Top of RECORD EXTRACTS
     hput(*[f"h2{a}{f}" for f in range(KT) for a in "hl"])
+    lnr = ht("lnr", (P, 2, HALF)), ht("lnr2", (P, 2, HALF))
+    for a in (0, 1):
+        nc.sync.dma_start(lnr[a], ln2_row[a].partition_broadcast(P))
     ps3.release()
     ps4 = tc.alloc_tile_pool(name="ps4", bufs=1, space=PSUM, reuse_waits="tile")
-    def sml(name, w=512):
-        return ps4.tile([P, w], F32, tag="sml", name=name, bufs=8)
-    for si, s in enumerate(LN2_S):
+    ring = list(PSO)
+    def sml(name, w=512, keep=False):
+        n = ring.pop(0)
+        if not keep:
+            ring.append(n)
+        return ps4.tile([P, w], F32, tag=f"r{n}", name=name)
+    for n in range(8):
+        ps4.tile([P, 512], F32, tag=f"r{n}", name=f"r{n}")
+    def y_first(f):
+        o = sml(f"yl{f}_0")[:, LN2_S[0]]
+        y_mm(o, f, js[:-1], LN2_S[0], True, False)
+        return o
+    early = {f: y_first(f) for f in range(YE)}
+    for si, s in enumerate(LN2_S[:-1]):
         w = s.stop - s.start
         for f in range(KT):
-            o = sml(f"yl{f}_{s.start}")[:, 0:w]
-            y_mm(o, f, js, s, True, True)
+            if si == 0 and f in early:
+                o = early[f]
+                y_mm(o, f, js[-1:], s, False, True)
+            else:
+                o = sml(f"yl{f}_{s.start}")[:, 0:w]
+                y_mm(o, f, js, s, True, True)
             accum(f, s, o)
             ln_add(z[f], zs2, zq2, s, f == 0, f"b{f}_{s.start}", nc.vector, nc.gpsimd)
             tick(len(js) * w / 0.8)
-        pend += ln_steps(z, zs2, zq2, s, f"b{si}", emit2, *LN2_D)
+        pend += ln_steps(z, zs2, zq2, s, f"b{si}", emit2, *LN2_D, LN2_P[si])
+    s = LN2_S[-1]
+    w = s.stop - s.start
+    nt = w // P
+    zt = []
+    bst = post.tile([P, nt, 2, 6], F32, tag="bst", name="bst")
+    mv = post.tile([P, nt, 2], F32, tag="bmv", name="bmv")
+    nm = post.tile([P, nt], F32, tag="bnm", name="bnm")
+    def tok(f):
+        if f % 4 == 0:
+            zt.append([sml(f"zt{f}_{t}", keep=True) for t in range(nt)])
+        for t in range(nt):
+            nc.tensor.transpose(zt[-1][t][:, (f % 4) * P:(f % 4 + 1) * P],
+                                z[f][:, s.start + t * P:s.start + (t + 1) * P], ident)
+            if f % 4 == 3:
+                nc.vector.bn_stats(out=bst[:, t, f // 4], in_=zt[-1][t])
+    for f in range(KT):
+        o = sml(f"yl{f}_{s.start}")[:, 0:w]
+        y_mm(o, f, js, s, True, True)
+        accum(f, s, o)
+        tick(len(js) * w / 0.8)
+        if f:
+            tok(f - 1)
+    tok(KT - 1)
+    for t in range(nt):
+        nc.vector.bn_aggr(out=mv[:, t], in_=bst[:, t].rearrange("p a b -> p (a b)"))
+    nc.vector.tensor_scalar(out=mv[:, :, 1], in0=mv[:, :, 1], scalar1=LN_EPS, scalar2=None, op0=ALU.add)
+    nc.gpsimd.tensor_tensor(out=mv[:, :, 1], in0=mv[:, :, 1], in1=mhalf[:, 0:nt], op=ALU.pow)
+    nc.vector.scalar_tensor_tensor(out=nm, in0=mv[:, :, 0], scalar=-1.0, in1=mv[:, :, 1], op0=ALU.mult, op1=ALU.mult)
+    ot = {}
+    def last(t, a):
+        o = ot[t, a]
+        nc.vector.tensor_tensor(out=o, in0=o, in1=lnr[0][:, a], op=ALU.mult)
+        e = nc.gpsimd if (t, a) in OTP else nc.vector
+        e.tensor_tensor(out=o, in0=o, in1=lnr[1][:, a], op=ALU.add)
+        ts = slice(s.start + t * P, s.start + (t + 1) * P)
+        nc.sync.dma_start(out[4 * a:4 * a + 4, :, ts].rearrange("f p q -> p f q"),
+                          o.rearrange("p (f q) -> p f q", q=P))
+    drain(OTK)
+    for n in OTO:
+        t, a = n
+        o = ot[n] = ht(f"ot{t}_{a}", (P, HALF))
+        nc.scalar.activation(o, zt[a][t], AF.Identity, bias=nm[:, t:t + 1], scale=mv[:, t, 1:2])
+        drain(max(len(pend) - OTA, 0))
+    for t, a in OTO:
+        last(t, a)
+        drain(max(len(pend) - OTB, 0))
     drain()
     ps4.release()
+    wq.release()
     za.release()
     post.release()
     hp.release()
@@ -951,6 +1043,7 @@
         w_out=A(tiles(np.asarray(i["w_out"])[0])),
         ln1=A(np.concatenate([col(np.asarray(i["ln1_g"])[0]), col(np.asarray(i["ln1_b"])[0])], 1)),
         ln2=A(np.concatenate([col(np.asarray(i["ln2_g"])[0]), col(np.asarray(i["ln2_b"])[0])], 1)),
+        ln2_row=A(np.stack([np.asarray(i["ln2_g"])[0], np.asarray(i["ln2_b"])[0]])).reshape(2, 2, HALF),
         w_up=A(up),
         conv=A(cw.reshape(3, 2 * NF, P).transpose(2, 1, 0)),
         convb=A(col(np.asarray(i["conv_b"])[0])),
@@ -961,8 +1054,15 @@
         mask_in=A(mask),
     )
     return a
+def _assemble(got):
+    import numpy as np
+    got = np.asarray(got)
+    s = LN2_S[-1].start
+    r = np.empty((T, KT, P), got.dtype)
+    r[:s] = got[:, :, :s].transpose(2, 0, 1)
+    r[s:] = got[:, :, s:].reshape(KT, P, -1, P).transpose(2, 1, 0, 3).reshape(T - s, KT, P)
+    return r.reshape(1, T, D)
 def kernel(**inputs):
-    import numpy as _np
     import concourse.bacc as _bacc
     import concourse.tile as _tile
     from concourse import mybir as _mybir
Bottom of RECORD EXTRACTS
PROBLEM: Look through the entries above, and wherever a line holds the word "mult", copy it.

TASK ANSWER:
+    nc.vector.scalar_tensor_tensor(out=nm, in0=mv[:, :, 0], scalar=-1.0, in1=mv[:, :, 1], op0=ALU.mult, op1=ALU.mult)
+        nc.vector.tensor_tensor(out=o, in0=o, in1=lnr[0][:, a], op=ALU.mult)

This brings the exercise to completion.